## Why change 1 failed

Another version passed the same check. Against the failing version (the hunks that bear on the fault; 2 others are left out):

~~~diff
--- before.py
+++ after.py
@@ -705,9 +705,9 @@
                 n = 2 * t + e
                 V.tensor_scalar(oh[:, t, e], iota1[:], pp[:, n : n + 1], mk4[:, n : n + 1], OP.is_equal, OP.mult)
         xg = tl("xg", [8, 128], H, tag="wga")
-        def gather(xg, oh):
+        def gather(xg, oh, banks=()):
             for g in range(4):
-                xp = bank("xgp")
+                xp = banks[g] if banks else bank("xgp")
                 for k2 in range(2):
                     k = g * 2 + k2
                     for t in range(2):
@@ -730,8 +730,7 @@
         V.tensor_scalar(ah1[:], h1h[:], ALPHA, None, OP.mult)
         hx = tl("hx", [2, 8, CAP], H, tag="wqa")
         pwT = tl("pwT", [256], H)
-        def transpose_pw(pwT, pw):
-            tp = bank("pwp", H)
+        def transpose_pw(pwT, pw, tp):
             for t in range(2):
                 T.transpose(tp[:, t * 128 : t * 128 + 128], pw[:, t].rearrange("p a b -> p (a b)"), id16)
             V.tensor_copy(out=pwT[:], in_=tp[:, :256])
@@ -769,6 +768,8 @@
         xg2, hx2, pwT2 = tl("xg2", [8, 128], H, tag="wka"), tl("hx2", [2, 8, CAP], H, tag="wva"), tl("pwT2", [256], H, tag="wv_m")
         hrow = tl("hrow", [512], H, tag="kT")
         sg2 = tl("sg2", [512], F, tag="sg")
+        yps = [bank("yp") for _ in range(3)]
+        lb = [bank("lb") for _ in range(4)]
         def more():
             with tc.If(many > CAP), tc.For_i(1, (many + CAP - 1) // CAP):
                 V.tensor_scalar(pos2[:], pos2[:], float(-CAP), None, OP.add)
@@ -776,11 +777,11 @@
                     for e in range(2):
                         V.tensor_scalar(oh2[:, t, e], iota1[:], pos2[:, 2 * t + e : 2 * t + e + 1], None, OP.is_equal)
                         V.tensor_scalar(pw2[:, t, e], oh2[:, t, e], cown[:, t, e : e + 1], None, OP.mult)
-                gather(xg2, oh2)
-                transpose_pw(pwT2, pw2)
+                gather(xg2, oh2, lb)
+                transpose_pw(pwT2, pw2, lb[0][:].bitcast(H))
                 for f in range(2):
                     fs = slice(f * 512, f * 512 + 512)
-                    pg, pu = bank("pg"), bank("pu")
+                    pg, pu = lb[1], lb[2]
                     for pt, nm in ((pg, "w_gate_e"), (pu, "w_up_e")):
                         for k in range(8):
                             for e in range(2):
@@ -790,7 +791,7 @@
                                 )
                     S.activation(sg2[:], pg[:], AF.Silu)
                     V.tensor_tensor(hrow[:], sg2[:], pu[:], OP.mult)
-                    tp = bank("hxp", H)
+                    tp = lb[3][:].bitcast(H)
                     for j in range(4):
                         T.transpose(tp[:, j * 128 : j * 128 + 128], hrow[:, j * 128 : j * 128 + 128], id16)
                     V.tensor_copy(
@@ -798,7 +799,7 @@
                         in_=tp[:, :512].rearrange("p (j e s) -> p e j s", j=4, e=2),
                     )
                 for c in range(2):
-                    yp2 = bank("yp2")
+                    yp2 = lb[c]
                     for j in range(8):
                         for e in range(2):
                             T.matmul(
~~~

-------------------------

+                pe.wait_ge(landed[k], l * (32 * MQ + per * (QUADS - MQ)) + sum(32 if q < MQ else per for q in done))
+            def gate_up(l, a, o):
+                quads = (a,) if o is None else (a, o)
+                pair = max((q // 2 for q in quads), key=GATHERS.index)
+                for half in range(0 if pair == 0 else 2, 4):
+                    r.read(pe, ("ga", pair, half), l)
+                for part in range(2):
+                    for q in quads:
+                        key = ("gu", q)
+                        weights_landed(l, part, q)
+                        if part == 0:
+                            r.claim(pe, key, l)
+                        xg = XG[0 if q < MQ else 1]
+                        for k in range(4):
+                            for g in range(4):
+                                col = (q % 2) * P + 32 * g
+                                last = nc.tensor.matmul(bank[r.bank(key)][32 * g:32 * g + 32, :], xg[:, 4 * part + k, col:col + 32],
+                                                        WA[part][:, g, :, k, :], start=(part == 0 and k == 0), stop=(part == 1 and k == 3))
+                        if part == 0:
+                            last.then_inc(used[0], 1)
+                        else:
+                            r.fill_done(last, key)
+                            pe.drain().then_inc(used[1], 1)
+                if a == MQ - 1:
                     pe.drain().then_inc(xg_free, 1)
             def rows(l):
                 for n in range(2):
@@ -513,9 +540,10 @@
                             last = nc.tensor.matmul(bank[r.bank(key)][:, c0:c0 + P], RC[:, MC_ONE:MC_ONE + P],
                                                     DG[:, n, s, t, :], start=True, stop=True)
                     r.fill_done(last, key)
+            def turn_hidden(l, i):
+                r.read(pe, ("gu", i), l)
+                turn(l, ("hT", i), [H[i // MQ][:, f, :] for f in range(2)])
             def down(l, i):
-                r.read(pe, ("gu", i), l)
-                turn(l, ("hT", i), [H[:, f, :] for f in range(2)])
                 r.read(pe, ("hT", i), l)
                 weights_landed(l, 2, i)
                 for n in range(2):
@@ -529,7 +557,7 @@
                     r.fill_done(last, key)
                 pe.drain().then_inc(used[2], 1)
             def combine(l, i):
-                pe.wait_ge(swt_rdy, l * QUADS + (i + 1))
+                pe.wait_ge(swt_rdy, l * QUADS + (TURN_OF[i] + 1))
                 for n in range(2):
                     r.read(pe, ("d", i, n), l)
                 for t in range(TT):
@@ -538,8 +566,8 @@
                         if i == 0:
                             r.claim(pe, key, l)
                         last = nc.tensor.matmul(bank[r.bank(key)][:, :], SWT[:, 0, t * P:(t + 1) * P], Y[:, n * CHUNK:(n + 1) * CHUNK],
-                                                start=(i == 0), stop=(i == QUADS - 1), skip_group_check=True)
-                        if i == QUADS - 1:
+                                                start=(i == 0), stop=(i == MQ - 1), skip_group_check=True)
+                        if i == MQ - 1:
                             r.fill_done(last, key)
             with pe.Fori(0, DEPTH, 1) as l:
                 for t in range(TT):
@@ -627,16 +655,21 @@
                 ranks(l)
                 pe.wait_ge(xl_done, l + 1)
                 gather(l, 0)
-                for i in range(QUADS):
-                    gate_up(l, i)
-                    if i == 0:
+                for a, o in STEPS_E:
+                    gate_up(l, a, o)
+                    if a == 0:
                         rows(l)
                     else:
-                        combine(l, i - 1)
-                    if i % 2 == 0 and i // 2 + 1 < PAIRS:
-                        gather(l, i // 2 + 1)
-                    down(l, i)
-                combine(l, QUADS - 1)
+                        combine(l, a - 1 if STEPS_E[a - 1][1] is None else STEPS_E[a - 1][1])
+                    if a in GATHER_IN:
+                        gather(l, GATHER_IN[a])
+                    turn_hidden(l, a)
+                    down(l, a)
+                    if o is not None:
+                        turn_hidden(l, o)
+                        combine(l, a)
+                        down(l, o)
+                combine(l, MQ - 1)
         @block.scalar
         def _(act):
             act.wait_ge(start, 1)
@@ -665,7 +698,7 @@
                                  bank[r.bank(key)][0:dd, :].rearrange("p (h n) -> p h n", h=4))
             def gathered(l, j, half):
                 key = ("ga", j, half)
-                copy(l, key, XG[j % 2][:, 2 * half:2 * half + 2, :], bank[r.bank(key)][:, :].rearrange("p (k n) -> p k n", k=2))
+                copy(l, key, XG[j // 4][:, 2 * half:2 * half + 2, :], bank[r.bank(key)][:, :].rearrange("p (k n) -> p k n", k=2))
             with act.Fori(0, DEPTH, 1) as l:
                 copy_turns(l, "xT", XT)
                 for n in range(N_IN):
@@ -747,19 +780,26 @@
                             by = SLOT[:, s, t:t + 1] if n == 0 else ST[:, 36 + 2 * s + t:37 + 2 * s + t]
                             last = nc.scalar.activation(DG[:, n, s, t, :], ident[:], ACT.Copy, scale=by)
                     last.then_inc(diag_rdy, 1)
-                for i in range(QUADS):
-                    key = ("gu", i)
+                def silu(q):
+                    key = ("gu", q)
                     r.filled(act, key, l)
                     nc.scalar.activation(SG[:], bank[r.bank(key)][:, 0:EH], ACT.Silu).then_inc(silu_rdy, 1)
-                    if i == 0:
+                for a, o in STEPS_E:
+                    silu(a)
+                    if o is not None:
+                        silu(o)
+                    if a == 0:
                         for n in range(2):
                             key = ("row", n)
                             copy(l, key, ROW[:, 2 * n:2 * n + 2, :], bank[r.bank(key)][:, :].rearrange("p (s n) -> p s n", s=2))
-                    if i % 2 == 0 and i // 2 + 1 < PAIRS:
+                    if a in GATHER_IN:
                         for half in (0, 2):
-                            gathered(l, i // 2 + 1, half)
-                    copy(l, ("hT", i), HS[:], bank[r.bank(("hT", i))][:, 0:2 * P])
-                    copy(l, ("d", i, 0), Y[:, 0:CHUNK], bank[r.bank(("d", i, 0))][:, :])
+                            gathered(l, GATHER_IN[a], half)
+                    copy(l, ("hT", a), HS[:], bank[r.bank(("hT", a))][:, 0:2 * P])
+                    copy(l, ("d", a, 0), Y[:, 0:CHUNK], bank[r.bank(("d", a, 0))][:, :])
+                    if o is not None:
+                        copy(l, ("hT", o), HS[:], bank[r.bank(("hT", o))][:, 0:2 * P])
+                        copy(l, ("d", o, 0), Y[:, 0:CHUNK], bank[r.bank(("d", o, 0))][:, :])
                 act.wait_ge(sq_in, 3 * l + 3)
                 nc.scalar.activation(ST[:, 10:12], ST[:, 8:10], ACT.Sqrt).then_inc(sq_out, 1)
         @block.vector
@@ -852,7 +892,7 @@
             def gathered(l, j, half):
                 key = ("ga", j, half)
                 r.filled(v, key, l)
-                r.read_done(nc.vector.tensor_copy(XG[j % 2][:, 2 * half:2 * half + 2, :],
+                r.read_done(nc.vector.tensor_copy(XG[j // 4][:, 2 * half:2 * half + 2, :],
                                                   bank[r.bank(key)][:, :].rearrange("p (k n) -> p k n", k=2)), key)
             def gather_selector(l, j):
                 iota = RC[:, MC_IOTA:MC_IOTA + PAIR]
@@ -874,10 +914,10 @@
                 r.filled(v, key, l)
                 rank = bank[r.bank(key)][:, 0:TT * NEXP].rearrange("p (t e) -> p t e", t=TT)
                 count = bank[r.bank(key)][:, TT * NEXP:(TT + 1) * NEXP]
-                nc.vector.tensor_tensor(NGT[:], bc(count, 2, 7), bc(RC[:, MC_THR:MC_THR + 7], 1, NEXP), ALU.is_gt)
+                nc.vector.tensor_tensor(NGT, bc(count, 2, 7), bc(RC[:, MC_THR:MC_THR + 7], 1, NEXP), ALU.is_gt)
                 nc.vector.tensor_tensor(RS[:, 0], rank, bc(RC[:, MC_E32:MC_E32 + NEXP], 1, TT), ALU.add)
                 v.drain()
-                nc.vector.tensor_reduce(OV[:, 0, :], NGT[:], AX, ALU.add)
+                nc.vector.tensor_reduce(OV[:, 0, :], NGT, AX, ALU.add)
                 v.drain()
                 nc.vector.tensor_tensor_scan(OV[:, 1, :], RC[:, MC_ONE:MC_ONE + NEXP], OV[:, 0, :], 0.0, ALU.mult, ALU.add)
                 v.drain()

-------------------------

Exercise directions
Keeping every character as it is, restate the lines above that run from the line with "with act.Fori(0, DEPTH, 1)" through the line with "by = SLOT[:, s, t:t", both included, and nothing else.

Result
             with act.Fori(0, DEPTH, 1) as l:
                 copy_turns(l, "xT", XT)
                 for n in range(N_IN):
@@ -747,19 +780,26 @@
                             by = SLOT[:, s, t:t + 1] if n == 0 else ST[:, 36 + 2 * s + t:37 + 2 * s + t]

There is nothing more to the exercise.